Assigned task –
Examine the records and identify each line that includes the string "raised". Copy those lines.

*** Opening of Input data ***

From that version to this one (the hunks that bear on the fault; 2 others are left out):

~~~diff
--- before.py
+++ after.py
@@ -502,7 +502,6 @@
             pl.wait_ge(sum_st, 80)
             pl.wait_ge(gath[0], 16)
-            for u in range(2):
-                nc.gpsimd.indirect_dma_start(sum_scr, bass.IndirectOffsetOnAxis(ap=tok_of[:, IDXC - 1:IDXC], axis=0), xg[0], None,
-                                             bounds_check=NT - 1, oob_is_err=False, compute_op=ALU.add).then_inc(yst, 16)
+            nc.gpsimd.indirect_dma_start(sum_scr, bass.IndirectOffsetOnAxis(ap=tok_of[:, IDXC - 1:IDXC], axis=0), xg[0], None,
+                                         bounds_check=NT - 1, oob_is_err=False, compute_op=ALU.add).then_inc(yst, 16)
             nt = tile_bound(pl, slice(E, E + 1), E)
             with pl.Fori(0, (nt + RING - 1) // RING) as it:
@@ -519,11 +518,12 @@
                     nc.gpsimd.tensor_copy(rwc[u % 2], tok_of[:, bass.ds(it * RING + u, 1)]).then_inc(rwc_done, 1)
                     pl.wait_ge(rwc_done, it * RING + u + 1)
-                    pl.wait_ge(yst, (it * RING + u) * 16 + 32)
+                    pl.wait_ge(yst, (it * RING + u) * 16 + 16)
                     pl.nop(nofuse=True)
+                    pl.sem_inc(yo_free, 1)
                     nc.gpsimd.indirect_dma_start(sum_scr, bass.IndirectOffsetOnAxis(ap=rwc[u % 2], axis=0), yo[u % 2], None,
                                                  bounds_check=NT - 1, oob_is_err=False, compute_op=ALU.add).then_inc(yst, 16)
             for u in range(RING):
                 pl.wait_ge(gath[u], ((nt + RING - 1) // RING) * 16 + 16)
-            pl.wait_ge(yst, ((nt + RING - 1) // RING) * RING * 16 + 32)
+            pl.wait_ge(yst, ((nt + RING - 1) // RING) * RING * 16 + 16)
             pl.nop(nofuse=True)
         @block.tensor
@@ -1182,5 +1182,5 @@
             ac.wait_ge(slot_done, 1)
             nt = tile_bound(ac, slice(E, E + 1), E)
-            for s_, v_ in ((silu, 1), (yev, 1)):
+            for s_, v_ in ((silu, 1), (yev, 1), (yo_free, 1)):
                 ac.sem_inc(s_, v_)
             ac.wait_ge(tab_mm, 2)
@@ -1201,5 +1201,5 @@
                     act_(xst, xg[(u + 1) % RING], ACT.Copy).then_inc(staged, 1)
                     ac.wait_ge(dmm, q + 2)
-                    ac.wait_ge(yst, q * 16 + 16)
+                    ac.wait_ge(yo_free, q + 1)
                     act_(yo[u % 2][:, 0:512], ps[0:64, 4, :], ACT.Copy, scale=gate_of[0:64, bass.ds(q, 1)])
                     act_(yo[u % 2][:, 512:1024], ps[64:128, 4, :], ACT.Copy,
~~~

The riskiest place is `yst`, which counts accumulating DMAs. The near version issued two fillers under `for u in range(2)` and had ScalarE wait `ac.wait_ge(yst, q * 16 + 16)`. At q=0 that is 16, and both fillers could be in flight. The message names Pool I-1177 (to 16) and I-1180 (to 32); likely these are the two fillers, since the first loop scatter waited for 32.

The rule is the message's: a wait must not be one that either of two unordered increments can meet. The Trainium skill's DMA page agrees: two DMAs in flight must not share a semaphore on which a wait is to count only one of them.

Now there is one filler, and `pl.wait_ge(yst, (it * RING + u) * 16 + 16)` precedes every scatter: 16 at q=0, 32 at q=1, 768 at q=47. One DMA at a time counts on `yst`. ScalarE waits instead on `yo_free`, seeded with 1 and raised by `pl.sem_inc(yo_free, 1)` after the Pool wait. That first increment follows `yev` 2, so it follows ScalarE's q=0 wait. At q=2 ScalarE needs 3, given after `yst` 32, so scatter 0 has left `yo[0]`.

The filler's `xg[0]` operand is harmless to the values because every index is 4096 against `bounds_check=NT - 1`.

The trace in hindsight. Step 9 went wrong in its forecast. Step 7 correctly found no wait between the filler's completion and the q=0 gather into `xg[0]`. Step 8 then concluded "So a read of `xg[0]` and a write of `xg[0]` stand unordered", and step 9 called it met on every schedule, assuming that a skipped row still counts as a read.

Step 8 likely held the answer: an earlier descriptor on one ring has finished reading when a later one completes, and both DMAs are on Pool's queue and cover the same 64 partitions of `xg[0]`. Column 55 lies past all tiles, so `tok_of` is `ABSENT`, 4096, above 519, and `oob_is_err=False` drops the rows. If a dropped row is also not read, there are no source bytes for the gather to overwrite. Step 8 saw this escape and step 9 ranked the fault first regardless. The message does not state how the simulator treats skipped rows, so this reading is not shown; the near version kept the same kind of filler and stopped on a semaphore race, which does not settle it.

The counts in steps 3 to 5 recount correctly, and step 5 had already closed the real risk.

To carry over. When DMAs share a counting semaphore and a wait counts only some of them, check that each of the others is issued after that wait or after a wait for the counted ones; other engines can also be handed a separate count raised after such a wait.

*** Close of Input data ***

Task output –
Now there is one filler, and `pl.wait_ge(yst, (it * RING + u) * 16 + 16)` precedes every scatter: 16 at q=0, 32 at q=1, 768 at q=47. One DMA at a time counts on `yst`. ScalarE waits instead on `yo_free`, seeded with 1 and raised by `pl.sem_inc(yo_free, 1)` after the Pool wait. That first increment follows `yev` 2, so it follows ScalarE's q=0 wait. At q=2 ScalarE needs 3, given after `yst` 32, so scatter 0 has left `yo[0]`.
To carry over. When DMAs share a counting semaphore and a wait counts only some of them, check that each of the others is issued after that wait or after a wait for the counted ones; other engines can also be handed a separate count raised after such a wait.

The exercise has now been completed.